WORK TASK: In the entries that follow, find the word "message" and report each line it is on.

Extracted data entries:

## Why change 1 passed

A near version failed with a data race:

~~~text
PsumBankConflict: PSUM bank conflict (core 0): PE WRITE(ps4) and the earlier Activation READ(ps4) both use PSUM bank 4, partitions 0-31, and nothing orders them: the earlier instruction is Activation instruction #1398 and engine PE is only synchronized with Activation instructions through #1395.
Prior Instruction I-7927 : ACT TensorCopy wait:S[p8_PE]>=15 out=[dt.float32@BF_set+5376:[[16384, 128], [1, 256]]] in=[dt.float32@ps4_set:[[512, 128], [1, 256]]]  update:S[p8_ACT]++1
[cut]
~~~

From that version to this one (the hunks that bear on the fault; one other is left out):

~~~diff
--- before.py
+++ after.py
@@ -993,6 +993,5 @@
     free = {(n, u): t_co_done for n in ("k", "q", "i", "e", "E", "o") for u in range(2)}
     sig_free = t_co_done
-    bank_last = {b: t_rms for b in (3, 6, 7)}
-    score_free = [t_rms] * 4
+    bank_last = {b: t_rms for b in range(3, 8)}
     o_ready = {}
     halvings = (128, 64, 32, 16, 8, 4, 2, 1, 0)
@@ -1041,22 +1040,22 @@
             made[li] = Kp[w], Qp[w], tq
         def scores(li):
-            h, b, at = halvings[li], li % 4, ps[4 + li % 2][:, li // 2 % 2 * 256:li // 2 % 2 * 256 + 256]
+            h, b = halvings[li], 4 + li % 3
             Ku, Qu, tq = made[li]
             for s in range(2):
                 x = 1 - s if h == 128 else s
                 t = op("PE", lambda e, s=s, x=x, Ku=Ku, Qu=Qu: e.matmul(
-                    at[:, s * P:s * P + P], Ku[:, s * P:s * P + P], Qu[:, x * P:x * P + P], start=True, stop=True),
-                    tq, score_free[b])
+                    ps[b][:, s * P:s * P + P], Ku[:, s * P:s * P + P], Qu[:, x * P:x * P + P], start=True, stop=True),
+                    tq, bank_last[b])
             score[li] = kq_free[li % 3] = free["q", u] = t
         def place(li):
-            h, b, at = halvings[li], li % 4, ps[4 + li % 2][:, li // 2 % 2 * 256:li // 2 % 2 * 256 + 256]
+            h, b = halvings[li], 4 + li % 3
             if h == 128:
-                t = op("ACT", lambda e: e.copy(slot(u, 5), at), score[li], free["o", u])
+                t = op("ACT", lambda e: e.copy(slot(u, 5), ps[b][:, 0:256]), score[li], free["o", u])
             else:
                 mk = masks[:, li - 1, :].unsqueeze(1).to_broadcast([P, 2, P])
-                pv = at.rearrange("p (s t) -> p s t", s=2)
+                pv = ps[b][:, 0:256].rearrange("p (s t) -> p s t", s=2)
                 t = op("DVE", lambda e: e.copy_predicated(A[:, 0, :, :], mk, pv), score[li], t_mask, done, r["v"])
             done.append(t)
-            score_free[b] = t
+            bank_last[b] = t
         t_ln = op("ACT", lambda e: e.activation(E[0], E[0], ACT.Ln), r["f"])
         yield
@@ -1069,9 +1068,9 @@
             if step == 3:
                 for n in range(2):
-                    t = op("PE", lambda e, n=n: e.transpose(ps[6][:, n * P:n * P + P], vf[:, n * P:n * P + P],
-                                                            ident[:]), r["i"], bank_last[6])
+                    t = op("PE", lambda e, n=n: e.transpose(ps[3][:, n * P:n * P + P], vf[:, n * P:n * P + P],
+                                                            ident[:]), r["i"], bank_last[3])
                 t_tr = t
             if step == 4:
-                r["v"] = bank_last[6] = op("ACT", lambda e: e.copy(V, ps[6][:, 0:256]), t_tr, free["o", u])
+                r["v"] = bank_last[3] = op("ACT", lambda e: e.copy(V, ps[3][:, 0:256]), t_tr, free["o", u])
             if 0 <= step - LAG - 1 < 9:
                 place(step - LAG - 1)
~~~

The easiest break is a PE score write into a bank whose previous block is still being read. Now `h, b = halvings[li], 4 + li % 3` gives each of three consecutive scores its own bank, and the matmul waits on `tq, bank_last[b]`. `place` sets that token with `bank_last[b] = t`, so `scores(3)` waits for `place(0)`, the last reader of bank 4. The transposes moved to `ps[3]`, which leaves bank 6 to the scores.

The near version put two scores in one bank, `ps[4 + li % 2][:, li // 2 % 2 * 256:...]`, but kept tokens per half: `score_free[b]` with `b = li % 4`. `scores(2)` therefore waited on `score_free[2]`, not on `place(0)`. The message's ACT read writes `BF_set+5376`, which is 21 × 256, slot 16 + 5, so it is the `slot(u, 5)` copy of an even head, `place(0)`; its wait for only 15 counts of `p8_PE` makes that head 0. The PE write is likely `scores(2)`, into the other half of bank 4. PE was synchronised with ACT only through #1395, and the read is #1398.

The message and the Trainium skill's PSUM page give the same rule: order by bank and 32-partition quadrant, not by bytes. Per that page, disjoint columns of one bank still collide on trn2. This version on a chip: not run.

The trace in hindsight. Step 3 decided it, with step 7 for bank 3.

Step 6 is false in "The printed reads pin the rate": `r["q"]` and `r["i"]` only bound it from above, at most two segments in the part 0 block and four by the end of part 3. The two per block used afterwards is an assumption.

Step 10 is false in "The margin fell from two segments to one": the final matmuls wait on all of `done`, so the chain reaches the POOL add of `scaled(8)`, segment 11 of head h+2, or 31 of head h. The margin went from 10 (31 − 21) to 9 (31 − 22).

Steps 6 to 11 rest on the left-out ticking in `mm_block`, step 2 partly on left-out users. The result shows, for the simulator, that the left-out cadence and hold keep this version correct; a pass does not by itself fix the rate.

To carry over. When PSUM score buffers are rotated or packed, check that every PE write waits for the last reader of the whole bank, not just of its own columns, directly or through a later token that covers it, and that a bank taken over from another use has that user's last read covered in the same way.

RESULT FOR THIS EXERCISE:
The near version put two scores in one bank, `ps[4 + li % 2][:, li // 2 % 2 * 256:...]`, but kept tokens per half: `score_free[b]` with `b = li % 4`. `scores(2)` therefore waited on `score_free[2]`, not on `place(0)`. The message's ACT read writes `BF_set+5376`, which is 21 × 256, slot 16 + 5, so it is the `slot(u, 5)` copy of an even head, `place(0)`; its wait for only 15 counts of `p8_PE` makes that head 0. The PE write is likely `scores(2)`, into the other half of bank 4. PE was synchronised with ACT only through #1395, and the read is #1398.
The message and the Trainium skill's PSUM page give the same rule: order by bank and 32-partition quadrant, not by bytes. Per that page, disjoint columns of one bank still collide on trn2. This version on a chip: not run.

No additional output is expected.